● **The task**
Within the entries below, every line containing "issues" is to be copied.

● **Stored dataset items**
::::::::

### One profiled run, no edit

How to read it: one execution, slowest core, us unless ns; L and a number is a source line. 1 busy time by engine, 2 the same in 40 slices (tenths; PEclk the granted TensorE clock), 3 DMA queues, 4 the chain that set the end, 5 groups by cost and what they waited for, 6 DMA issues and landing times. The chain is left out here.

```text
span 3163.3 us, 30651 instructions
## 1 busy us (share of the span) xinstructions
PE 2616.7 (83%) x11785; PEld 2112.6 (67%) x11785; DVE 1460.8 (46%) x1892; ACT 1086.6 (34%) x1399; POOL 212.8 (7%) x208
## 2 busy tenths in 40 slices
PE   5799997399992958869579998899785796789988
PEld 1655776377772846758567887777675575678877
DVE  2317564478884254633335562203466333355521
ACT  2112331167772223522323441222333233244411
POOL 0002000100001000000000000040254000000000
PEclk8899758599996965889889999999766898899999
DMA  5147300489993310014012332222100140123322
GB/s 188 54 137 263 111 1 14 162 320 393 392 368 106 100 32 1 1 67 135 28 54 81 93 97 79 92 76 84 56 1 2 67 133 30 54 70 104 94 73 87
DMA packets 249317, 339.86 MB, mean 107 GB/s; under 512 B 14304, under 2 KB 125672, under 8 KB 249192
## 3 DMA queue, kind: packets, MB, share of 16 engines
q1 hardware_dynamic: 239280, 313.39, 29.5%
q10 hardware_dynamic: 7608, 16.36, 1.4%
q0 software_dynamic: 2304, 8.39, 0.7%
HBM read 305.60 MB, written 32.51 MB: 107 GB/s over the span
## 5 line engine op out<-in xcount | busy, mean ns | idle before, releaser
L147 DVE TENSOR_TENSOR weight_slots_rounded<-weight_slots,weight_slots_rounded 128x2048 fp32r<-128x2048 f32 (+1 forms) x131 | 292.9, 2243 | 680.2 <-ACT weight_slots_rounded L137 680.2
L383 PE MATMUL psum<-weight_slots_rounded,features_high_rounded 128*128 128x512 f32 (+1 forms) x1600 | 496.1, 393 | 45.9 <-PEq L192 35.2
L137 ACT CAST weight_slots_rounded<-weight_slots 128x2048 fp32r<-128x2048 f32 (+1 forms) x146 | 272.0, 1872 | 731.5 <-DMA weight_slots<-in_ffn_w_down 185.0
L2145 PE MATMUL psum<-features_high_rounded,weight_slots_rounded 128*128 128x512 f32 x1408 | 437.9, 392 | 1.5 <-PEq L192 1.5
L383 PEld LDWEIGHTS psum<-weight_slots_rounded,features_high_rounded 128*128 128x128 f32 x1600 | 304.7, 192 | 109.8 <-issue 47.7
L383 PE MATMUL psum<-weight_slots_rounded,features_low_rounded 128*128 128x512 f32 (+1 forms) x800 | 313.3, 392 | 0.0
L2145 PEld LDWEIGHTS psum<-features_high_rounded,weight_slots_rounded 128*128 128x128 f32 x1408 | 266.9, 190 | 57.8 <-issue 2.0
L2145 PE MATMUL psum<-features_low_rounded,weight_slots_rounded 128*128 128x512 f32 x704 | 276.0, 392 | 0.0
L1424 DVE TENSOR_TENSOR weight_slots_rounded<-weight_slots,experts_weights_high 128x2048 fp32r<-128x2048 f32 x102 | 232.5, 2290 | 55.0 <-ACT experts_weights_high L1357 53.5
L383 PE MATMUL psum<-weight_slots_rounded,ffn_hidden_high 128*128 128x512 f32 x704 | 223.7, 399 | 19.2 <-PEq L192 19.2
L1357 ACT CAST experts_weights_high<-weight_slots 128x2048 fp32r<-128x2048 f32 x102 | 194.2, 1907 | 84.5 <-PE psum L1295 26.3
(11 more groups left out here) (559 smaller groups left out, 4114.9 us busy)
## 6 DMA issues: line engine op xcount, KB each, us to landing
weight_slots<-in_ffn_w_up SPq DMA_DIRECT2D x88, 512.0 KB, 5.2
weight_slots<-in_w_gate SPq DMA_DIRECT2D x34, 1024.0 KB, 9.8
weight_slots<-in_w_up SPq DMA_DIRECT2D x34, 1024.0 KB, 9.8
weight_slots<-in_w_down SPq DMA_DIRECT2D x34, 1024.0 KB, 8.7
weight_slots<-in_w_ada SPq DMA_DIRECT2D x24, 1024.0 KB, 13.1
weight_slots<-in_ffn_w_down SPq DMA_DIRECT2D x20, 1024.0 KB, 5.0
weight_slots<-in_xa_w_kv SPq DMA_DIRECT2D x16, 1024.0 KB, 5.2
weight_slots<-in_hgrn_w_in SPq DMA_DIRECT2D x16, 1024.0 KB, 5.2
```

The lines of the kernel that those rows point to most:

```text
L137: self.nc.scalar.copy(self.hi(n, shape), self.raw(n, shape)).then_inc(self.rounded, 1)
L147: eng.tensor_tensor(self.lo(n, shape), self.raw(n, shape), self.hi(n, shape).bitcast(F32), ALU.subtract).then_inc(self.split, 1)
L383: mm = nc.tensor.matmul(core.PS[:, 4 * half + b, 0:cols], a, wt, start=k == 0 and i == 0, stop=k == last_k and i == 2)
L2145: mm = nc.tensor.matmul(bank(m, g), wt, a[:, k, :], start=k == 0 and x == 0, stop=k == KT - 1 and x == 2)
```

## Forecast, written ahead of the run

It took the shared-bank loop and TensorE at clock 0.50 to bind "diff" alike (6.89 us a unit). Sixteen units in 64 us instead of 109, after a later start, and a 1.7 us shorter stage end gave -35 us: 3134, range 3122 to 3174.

::::::::

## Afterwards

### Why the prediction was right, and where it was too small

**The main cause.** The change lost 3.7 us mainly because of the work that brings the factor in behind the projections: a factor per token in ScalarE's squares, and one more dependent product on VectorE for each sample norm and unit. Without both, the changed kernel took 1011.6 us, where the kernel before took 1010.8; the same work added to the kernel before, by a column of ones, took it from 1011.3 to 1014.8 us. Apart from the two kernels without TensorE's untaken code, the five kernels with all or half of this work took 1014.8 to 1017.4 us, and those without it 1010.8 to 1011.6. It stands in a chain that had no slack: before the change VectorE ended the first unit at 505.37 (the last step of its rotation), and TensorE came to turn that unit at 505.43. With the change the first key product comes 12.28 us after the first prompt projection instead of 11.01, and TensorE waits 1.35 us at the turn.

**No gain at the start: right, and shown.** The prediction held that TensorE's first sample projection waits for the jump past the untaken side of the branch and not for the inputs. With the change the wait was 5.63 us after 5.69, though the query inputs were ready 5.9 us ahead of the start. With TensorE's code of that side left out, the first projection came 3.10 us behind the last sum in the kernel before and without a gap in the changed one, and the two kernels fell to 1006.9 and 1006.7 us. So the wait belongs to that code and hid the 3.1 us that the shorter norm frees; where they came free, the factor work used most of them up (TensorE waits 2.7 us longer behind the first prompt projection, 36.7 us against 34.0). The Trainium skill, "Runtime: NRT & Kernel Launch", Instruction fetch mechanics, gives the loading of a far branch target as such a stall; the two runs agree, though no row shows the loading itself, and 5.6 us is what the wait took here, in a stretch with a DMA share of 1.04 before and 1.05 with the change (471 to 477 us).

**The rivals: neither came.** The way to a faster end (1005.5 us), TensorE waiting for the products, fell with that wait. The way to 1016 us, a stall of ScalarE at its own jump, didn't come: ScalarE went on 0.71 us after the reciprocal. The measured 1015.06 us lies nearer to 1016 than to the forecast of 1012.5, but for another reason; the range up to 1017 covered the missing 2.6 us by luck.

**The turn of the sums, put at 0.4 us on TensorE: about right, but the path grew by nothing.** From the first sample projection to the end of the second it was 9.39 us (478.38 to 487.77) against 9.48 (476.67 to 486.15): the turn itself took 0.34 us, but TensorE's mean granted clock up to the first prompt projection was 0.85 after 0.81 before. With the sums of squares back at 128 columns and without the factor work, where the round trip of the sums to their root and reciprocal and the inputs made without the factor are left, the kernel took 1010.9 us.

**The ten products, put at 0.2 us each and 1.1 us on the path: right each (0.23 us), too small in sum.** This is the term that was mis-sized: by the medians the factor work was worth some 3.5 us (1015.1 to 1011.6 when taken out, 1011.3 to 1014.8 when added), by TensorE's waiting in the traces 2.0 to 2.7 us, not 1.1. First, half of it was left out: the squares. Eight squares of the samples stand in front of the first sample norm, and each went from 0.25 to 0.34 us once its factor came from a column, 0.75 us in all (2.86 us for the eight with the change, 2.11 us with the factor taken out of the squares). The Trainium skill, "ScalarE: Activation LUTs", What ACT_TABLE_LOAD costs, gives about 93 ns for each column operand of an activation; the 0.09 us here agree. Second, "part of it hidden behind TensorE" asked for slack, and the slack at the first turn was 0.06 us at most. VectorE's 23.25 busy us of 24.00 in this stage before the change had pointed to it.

::::::::

● **Finished exercise**
How to read it: one execution, slowest core, us unless ns; L and a number is a source line. 1 busy time by engine, 2 the same in 40 slices (tenths; PEclk the granted TensorE clock), 3 DMA queues, 4 the chain that set the end, 5 groups by cost and what they waited for, 6 DMA issues and landing times. The chain is left out here.
## 6 DMA issues: line engine op xcount, KB each, us to landing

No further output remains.